In the data below, the answer is the run of lines from the line containing "DeadlockException: Deadlock detected!" through the line containing "line 710, in", both included; print it exactly and nothing else.

########################################

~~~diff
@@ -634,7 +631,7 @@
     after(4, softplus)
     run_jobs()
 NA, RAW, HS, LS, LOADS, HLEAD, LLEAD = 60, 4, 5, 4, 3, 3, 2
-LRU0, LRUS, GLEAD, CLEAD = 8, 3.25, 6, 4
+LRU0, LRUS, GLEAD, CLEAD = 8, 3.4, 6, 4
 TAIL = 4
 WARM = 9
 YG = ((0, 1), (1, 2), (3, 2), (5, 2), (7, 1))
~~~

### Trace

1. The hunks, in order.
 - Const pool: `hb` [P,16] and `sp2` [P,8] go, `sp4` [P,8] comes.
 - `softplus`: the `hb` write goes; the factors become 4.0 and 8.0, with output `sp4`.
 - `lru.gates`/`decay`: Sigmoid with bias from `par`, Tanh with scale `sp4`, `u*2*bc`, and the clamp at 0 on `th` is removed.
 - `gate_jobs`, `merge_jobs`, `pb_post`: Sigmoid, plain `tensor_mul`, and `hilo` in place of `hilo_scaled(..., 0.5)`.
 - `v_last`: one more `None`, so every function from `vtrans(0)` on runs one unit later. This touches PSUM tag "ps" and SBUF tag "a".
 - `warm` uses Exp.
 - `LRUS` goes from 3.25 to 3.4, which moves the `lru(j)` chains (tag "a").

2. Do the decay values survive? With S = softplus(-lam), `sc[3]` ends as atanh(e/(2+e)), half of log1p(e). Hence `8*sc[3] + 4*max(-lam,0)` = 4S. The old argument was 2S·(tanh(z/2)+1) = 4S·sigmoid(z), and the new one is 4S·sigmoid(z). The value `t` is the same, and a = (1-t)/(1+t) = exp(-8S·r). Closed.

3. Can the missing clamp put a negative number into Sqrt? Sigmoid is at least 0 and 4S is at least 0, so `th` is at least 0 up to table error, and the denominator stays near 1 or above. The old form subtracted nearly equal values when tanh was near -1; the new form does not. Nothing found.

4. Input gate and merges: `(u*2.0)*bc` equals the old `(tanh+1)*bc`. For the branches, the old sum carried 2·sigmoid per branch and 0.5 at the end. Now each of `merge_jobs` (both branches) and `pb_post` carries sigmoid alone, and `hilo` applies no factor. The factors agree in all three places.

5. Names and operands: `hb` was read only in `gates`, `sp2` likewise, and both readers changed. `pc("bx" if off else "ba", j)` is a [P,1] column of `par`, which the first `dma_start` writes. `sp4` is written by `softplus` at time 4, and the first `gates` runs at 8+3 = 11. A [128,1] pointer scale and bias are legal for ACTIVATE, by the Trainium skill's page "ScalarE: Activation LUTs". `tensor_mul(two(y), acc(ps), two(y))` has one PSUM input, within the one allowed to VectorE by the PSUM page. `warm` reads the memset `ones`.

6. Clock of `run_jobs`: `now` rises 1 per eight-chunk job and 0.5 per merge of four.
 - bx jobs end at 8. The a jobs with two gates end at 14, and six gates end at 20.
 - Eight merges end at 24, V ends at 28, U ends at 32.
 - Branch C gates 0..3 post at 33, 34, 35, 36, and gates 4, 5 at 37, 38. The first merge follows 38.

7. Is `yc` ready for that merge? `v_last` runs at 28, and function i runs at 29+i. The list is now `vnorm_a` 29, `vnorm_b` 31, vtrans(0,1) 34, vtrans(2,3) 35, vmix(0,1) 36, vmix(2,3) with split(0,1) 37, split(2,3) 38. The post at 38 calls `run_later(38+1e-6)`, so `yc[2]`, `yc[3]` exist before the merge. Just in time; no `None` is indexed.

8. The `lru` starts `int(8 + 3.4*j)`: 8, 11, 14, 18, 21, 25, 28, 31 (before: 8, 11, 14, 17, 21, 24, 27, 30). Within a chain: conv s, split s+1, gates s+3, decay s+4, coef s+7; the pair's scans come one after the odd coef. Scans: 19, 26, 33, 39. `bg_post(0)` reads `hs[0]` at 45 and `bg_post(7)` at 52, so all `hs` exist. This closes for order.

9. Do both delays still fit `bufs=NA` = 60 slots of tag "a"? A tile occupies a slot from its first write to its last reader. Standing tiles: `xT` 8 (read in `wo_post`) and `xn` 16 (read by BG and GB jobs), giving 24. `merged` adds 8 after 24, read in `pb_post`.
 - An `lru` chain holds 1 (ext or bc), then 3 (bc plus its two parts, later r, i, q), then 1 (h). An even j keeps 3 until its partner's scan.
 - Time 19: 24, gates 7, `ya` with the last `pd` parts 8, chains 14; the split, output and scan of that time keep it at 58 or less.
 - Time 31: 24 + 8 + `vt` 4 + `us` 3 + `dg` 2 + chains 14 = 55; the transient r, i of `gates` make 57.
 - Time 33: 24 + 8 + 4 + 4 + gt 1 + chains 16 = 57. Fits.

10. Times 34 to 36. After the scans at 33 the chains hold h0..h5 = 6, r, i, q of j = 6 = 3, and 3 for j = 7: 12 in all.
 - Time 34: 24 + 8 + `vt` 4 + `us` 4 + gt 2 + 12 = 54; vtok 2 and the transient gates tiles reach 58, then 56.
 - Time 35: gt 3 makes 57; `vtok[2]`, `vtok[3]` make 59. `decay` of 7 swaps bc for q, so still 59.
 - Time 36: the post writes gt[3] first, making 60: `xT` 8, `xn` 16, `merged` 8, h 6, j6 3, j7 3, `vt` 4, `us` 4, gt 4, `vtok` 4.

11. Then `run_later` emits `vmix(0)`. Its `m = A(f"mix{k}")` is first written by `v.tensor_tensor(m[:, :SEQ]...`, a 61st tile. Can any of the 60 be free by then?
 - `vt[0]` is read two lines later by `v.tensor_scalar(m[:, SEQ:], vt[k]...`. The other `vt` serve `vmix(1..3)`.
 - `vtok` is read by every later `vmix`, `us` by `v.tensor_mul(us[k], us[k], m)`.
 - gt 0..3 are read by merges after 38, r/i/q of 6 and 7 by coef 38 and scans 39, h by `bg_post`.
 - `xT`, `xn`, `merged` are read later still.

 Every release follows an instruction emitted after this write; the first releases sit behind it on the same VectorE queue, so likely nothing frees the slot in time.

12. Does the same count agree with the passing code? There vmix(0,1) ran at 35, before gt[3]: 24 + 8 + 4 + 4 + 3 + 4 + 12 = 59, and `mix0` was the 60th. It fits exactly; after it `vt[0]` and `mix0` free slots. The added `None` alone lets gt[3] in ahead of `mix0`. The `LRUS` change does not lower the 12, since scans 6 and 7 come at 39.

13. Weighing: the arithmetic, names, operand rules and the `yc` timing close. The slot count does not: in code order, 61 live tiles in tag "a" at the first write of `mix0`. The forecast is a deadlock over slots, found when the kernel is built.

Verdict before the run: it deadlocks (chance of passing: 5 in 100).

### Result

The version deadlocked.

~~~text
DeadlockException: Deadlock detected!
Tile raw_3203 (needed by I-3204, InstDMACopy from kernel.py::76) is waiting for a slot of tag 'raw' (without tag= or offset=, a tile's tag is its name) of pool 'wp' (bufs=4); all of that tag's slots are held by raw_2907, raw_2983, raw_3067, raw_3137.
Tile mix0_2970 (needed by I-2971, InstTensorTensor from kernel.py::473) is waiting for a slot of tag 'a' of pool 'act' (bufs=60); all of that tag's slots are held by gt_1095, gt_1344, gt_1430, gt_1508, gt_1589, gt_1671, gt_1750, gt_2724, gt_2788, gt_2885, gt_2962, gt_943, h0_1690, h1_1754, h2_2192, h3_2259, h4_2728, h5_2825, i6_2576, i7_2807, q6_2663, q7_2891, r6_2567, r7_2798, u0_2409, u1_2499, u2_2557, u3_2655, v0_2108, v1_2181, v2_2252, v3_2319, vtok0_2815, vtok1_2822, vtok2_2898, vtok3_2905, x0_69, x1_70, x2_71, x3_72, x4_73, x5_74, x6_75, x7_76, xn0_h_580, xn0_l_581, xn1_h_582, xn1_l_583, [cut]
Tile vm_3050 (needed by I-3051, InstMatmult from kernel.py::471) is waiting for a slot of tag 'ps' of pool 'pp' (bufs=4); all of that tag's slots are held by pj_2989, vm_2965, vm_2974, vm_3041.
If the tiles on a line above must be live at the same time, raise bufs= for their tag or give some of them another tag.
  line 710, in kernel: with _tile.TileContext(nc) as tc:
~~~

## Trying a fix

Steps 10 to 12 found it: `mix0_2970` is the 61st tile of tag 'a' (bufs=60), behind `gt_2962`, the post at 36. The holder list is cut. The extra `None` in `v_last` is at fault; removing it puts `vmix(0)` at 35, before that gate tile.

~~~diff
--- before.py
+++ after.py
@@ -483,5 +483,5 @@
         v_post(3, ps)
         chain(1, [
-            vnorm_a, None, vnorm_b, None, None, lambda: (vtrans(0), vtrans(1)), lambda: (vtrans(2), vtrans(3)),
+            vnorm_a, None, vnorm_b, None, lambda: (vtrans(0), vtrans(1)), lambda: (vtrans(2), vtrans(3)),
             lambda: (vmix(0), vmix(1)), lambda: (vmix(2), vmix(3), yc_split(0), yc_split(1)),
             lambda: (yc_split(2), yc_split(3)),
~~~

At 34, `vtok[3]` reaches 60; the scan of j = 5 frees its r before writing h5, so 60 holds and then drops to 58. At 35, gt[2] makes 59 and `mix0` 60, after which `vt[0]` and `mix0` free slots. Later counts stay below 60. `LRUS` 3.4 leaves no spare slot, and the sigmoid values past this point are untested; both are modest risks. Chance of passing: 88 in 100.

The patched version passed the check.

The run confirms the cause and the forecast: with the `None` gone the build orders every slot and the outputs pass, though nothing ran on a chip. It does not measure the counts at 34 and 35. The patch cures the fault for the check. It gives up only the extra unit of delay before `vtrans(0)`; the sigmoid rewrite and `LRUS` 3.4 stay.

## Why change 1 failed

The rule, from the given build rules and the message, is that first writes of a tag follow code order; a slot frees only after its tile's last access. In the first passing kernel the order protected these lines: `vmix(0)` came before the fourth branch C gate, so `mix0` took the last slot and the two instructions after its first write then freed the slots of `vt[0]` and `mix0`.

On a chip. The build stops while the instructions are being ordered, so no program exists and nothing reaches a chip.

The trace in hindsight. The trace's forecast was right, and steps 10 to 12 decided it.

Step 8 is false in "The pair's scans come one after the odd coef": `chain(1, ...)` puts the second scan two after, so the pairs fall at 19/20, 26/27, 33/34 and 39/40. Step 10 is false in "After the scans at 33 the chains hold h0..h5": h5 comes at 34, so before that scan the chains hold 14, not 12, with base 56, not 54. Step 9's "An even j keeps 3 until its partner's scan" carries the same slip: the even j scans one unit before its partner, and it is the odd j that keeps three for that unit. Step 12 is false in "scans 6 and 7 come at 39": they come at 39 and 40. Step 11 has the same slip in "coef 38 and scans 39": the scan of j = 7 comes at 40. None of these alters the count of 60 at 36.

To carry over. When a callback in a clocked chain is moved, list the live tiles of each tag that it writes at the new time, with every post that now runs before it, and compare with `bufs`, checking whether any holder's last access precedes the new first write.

########################################

◆ Result of the exercise ◆
DeadlockException: Deadlock detected!
Tile raw_3203 (needed by I-3204, InstDMACopy from kernel.py::76) is waiting for a slot of tag 'raw' (without tag= or offset=, a tile's tag is its name) of pool 'wp' (bufs=4); all of that tag's slots are held by raw_2907, raw_2983, raw_3067, raw_3137.
Tile mix0_2970 (needed by I-2971, InstTensorTensor from kernel.py::473) is waiting for a slot of tag 'a' of pool 'act' (bufs=60); all of that tag's slots are held by gt_1095, gt_1344, gt_1430, gt_1508, gt_1589, gt_1671, gt_1750, gt_2724, gt_2788, gt_2885, gt_2962, gt_943, h0_1690, h1_1754, h2_2192, h3_2259, h4_2728, h5_2825, i6_2576, i7_2807, q6_2663, q7_2891, r6_2567, r7_2798, u0_2409, u1_2499, u2_2557, u3_2655, v0_2108, v1_2181, v2_2252, v3_2319, vtok0_2815, vtok1_2822, vtok2_2898, vtok3_2905, x0_69, x1_70, x2_71, x3_72, x4_73, x5_74, x6_75, x7_76, xn0_h_580, xn0_l_581, xn1_h_582, xn1_l_583, [cut]
Tile vm_3050 (needed by I-3051, InstMatmult from kernel.py::471) is waiting for a slot of tag 'ps' of pool 'pp' (bufs=4); all of that tag's slots are held by pj_2989, vm_2965, vm_2974, vm_3041.
If the tiles on a line above must be live at the same time, raise bufs= for their tag or give some of them another tag.
  line 710, in kernel: with _tile.TileContext(nc) as tc:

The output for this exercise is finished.